# ABOUT THIS TASK:
Work out how many lines in the material below hold "instructions", then give only that number.

# TASK INPUT:
%%

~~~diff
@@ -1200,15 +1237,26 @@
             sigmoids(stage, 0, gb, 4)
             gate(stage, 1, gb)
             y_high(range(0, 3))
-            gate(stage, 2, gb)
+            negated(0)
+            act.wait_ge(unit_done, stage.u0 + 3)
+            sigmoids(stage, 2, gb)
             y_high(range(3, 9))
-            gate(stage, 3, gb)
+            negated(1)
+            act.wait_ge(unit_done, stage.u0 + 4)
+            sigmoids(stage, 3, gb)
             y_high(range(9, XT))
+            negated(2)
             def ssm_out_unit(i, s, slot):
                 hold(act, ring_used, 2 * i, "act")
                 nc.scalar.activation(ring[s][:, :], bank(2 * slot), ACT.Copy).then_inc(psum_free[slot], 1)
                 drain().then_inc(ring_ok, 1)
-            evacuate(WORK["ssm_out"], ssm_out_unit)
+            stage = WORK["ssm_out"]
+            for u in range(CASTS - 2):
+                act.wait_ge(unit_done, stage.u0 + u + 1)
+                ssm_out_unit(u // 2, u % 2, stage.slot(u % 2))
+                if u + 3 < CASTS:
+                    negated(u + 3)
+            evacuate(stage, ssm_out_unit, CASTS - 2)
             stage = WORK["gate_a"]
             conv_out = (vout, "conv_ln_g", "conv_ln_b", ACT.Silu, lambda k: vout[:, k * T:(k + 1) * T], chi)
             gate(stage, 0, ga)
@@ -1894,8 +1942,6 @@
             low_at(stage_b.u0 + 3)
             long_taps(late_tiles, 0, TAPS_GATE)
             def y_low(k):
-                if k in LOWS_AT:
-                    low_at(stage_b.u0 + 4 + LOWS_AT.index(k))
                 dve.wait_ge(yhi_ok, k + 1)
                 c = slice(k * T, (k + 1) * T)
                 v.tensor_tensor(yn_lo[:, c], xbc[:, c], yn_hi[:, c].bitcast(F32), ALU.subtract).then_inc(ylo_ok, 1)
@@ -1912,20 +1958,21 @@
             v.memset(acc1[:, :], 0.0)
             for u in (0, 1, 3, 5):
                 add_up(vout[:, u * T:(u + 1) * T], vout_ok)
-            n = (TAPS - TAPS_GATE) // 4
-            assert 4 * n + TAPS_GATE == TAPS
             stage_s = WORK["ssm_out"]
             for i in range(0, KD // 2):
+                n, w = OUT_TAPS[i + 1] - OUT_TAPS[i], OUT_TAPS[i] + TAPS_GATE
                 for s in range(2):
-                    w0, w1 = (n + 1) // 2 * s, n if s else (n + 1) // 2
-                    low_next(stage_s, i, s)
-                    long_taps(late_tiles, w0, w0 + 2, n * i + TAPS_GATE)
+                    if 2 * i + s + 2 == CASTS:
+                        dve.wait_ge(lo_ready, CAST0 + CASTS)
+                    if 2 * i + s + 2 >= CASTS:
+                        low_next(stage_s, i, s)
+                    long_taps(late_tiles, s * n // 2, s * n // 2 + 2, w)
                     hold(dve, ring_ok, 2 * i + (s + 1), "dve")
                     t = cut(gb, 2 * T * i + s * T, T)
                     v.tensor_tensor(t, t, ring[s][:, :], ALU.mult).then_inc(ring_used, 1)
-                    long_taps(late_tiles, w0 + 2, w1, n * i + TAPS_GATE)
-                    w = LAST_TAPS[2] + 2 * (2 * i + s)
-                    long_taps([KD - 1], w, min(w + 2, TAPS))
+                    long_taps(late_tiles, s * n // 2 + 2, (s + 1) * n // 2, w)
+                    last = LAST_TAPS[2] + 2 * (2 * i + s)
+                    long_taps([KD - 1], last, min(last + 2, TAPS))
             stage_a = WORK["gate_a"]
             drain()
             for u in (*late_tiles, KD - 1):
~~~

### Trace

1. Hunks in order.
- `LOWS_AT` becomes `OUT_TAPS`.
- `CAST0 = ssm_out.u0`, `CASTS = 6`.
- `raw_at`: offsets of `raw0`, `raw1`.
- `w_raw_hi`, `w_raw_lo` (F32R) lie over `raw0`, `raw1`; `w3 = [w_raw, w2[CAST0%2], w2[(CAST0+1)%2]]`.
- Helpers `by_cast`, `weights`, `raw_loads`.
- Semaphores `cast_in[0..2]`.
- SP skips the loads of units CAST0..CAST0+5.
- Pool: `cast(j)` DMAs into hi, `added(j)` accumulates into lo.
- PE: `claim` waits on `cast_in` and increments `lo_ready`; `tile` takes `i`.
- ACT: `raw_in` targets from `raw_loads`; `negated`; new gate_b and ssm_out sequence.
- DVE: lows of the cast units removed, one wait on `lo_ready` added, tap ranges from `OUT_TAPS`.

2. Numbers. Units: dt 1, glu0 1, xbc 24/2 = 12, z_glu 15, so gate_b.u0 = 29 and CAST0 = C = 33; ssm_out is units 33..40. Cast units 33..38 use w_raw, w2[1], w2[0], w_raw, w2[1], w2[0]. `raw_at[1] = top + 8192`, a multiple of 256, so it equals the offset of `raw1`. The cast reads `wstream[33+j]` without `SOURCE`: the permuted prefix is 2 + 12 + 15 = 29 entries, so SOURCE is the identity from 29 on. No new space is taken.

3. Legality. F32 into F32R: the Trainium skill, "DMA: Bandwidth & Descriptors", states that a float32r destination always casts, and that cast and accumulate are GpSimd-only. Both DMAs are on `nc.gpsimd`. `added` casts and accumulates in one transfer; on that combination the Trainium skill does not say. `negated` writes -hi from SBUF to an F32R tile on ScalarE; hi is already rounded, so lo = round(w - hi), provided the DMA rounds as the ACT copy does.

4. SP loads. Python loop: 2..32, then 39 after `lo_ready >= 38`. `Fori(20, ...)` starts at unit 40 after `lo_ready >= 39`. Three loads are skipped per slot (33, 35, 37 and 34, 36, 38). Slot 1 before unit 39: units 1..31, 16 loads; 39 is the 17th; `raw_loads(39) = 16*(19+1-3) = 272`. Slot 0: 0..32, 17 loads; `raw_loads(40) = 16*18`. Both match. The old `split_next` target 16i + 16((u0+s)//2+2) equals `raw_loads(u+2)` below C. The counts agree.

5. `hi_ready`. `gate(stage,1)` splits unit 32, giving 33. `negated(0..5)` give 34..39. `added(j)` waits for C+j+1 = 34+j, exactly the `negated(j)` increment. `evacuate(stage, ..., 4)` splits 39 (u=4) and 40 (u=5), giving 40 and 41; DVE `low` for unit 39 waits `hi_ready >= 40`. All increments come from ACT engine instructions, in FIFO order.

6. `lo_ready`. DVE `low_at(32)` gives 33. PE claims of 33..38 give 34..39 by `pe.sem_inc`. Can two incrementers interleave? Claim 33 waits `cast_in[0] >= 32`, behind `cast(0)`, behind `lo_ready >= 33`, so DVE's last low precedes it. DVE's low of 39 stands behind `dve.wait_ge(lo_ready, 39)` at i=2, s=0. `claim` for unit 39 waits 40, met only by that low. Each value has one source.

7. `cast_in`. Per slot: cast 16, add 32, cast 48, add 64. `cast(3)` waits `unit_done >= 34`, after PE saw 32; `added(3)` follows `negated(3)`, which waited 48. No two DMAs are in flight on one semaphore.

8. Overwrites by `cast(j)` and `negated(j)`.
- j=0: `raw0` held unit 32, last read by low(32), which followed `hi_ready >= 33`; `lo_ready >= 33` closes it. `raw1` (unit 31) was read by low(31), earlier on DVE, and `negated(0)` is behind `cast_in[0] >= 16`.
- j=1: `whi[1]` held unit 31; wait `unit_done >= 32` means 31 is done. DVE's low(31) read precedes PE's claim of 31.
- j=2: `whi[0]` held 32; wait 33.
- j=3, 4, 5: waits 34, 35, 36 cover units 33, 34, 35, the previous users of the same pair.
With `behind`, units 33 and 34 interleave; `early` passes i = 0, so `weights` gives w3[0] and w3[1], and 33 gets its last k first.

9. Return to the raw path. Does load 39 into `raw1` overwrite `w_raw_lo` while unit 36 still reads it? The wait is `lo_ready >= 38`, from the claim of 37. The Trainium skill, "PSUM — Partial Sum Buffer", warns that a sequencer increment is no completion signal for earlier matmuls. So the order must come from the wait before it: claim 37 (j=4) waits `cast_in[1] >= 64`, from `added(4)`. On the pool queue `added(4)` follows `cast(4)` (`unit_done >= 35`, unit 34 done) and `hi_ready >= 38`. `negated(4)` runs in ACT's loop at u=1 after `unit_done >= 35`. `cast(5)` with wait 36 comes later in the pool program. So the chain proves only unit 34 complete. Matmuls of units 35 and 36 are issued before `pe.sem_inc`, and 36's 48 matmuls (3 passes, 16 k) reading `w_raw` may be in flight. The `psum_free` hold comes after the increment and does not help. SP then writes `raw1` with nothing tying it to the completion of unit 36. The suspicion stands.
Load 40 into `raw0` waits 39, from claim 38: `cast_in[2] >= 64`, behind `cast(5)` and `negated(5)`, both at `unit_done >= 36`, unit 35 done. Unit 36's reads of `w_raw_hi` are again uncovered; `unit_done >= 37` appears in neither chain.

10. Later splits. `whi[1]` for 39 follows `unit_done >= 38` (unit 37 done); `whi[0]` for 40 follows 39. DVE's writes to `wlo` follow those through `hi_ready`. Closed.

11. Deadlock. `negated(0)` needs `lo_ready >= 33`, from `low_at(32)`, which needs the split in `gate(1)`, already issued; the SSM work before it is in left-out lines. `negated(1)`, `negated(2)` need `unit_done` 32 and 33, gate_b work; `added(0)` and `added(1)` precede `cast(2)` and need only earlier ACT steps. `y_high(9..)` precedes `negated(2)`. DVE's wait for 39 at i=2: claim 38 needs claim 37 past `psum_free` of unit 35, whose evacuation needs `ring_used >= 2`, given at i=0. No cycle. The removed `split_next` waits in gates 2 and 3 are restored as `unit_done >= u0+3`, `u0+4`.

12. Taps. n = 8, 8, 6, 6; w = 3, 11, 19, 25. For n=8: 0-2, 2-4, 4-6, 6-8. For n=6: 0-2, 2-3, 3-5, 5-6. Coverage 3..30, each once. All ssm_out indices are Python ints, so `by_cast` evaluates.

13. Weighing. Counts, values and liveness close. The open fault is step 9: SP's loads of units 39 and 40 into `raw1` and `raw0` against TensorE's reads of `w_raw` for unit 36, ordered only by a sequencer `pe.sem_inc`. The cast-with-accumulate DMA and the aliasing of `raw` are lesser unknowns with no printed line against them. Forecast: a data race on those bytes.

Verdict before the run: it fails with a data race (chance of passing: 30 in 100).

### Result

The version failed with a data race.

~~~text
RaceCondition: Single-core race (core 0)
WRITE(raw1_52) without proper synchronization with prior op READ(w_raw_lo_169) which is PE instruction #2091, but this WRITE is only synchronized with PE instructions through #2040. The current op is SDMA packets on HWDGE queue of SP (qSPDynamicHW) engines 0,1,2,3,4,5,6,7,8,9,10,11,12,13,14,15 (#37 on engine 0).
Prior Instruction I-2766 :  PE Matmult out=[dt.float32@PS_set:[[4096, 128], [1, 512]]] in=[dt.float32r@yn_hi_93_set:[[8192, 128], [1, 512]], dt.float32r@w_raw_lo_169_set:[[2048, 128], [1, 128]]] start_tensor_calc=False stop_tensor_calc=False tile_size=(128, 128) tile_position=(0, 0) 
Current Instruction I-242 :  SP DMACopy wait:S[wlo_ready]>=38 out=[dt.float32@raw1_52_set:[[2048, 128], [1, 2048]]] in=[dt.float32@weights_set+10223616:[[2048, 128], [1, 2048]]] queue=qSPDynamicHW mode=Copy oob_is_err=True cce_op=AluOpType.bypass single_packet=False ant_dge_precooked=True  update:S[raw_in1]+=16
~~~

%%

# ANSWER TO THIS EXERCISE:
2